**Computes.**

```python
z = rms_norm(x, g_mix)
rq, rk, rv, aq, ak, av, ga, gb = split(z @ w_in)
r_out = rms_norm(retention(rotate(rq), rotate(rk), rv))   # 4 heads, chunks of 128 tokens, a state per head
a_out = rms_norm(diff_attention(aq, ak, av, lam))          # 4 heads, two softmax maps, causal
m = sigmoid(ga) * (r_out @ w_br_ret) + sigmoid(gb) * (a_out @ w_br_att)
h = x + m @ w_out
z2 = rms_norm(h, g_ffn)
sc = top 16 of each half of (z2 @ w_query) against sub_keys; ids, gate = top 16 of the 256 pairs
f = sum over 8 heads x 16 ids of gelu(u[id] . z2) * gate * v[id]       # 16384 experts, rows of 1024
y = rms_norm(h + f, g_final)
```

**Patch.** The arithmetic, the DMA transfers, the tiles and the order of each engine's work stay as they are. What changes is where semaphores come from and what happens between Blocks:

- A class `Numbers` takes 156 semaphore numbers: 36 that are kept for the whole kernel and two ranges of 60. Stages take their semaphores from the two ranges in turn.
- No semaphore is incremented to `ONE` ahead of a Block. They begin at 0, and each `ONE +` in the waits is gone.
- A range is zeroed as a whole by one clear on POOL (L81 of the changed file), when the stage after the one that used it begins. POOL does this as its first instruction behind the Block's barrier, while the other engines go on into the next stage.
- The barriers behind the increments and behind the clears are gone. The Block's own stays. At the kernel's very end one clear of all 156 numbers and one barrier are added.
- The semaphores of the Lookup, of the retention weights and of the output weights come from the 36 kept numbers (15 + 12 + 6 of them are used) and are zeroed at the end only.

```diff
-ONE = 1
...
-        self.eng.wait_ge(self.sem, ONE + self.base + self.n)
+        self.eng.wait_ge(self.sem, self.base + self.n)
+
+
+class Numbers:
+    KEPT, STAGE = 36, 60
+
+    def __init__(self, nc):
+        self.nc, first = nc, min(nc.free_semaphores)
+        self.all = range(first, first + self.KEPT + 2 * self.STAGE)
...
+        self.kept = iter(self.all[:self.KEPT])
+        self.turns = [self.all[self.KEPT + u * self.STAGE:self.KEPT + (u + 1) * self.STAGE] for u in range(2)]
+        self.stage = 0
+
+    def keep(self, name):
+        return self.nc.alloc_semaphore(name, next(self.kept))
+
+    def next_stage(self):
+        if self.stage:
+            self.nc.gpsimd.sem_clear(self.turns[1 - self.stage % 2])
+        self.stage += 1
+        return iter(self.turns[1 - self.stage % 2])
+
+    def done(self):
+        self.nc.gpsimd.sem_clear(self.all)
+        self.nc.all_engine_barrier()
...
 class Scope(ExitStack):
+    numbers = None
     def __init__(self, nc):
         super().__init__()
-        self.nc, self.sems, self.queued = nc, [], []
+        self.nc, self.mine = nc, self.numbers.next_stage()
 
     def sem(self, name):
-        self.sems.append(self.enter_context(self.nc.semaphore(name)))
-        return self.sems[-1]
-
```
==
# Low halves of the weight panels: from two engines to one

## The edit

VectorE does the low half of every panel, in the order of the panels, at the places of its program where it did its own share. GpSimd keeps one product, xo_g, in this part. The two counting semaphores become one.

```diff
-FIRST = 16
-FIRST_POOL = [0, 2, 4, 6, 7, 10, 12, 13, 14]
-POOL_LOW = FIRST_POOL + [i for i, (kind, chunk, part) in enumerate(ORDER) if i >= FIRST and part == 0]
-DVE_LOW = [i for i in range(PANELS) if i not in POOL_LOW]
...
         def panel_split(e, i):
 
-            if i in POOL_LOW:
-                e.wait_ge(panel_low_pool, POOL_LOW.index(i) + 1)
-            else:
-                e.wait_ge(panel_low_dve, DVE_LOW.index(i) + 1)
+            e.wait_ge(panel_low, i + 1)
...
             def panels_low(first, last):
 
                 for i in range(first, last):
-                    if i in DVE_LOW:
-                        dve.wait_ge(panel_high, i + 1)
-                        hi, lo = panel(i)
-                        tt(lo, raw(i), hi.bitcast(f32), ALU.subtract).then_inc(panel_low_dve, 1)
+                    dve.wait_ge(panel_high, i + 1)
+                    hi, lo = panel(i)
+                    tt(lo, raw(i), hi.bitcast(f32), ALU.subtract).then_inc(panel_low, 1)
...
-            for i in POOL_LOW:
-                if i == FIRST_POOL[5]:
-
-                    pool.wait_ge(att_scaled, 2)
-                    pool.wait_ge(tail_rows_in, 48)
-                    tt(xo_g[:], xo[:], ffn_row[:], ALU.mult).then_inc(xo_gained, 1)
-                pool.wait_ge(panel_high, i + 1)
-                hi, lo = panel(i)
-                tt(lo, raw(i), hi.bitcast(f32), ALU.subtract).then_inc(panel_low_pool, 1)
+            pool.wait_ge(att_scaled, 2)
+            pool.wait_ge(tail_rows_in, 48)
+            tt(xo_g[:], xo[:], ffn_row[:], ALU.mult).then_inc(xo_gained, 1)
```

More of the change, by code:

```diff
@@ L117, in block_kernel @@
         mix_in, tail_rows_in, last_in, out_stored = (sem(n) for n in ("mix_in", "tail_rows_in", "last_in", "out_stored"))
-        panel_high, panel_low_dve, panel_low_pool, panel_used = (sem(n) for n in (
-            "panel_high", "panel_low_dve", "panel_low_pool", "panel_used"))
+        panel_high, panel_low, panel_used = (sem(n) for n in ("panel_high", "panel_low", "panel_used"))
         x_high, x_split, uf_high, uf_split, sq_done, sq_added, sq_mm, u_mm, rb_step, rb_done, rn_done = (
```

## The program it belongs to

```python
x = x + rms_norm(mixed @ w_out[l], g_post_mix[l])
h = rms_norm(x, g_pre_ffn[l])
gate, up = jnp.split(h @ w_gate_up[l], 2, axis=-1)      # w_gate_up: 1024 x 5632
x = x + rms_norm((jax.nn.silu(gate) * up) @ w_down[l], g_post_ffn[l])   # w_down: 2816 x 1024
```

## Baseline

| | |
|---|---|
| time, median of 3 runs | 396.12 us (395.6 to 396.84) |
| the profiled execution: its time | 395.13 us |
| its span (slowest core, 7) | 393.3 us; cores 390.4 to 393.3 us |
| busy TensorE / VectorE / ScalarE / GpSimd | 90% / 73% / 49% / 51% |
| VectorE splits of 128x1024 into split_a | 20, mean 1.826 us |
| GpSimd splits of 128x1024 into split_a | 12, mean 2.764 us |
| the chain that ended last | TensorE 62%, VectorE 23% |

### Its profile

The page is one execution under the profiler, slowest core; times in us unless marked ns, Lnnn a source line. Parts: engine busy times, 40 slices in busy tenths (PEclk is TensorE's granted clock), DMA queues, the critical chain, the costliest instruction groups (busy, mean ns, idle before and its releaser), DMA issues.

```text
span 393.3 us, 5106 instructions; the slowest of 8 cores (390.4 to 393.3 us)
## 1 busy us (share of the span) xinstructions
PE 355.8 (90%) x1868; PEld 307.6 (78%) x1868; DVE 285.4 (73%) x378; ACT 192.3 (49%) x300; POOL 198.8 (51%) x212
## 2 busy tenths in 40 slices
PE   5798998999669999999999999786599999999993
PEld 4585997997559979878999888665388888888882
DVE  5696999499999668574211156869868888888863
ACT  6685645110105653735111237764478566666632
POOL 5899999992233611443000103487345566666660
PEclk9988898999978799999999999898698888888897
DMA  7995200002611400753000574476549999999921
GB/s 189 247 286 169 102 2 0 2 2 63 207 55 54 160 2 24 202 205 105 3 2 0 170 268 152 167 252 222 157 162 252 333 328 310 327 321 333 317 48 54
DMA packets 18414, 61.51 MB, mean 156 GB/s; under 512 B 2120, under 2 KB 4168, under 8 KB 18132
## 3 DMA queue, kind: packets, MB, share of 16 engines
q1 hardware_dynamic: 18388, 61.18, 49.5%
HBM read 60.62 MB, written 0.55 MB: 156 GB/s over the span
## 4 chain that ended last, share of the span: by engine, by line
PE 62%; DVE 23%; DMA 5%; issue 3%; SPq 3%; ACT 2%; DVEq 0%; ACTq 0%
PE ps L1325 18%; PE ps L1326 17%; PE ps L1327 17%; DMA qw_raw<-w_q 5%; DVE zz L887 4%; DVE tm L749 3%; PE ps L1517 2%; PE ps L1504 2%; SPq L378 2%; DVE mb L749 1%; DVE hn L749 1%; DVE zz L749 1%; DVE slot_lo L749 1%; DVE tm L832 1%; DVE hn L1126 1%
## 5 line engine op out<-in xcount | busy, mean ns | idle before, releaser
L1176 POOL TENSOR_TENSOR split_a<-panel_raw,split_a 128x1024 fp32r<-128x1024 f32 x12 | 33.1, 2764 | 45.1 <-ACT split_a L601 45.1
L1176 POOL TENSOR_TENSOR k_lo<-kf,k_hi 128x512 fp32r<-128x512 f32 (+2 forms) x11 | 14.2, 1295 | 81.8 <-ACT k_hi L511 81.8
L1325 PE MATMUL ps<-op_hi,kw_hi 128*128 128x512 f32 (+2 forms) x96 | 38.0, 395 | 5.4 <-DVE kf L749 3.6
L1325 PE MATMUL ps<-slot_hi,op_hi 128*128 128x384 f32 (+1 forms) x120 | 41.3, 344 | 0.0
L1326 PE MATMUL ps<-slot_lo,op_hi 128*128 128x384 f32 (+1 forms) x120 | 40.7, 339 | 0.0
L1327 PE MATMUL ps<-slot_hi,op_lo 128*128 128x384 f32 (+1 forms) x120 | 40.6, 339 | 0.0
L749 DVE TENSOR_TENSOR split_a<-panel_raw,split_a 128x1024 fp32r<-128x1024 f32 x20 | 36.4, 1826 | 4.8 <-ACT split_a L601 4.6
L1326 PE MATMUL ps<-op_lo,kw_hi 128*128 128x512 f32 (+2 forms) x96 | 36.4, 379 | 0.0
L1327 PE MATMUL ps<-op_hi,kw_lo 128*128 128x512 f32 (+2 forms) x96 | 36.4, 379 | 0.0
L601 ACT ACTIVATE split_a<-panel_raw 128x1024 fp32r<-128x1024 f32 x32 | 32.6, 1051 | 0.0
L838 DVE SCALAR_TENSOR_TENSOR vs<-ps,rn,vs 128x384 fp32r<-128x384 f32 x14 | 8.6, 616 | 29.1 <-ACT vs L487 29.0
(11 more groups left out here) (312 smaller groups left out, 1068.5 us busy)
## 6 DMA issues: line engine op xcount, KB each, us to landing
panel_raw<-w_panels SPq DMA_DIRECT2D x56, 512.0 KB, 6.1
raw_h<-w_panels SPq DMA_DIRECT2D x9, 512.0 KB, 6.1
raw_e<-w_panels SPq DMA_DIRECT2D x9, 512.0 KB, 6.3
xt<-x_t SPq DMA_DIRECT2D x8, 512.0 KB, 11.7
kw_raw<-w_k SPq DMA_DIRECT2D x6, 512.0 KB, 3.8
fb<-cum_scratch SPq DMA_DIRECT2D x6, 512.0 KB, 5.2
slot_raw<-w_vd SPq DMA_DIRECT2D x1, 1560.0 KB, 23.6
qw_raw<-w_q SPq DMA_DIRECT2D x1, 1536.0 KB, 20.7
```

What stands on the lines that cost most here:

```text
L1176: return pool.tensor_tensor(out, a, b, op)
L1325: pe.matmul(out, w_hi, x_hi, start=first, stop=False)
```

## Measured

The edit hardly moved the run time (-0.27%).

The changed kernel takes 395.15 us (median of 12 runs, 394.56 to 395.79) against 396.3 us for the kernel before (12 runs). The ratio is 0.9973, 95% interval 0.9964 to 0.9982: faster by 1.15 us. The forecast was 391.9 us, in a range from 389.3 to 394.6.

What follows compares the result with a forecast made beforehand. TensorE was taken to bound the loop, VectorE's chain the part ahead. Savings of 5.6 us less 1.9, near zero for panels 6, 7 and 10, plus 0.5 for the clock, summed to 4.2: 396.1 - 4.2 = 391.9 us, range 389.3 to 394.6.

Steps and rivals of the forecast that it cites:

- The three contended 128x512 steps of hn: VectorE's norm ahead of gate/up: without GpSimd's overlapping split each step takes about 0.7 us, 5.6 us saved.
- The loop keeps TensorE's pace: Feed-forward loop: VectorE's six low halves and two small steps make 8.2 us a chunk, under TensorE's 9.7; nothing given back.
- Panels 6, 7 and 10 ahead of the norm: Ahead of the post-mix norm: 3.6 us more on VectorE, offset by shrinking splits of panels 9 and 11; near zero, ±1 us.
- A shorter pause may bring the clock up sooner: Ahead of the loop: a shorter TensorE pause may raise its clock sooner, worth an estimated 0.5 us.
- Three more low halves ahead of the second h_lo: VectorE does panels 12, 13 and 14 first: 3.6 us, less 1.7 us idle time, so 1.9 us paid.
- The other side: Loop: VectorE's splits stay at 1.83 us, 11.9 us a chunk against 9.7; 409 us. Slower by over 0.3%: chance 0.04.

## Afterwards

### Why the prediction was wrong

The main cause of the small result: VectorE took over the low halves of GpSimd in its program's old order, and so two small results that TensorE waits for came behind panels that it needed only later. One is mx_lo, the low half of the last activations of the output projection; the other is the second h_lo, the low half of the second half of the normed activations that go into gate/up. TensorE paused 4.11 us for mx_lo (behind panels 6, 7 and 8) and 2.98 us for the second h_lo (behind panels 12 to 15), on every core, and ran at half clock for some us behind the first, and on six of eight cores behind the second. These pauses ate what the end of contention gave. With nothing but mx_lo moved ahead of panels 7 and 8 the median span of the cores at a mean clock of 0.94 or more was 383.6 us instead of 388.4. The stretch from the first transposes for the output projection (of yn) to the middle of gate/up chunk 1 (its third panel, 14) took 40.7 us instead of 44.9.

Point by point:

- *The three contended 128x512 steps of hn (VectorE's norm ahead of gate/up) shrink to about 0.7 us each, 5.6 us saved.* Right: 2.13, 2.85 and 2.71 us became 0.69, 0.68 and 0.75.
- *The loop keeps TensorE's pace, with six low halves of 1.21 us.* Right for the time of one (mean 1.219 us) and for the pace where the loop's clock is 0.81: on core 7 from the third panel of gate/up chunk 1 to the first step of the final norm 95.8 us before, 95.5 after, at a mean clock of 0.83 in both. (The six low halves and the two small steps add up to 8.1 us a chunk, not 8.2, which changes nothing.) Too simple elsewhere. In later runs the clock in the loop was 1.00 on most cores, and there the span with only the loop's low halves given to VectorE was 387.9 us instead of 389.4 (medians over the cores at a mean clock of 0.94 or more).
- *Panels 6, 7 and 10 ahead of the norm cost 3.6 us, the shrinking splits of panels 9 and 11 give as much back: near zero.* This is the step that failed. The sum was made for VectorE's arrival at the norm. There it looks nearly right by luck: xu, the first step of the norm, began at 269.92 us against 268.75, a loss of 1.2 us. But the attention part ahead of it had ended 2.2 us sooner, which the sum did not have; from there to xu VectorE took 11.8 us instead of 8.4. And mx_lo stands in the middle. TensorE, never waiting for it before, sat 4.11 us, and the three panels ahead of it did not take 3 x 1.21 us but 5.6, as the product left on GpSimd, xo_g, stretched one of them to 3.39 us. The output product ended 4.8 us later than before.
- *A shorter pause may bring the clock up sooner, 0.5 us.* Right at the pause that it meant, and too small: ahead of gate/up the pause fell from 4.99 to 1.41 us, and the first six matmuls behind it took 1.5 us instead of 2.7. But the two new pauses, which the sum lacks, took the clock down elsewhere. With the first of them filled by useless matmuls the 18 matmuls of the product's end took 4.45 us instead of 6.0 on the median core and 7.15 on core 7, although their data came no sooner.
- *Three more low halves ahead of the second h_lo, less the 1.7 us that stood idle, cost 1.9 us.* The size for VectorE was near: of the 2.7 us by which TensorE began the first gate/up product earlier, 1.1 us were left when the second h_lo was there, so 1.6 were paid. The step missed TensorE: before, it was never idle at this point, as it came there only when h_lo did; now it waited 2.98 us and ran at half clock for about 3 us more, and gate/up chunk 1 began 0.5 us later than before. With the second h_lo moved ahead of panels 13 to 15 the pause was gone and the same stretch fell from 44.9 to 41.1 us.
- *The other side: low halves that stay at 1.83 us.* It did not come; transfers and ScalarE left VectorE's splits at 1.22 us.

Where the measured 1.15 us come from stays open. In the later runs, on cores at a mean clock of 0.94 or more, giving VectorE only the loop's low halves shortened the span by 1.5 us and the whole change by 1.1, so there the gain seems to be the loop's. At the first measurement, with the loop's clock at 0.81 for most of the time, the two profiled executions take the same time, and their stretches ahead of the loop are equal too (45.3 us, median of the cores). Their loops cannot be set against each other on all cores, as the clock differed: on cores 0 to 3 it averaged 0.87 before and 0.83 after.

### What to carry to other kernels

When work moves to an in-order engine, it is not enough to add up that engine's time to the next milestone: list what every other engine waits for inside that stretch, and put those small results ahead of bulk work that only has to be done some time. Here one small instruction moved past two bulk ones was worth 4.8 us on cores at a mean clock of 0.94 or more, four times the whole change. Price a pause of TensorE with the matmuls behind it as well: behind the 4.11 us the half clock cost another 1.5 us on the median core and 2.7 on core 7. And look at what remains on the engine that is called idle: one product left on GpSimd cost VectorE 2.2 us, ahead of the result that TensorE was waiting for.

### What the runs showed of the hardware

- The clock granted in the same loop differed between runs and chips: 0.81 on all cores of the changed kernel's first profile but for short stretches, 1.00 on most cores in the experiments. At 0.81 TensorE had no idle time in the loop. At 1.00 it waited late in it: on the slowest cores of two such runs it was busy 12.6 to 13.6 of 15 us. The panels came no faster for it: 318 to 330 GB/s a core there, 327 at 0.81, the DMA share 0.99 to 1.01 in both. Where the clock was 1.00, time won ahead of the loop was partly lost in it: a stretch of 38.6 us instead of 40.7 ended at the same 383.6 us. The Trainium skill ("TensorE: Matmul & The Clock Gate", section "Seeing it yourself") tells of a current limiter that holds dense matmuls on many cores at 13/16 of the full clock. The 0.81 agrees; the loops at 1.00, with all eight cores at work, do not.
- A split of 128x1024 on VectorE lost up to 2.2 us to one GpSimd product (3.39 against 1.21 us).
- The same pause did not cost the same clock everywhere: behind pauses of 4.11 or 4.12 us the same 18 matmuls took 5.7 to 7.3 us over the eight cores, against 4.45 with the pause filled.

**What you have to do**: Scan the data above for the word "xcount" and report every line where it is found.

**Response box**:
## 5 line engine op out<-in xcount | busy, mean ns | idle before, releaser
## 6 DMA issues: line engine op xcount, KB each, us to landing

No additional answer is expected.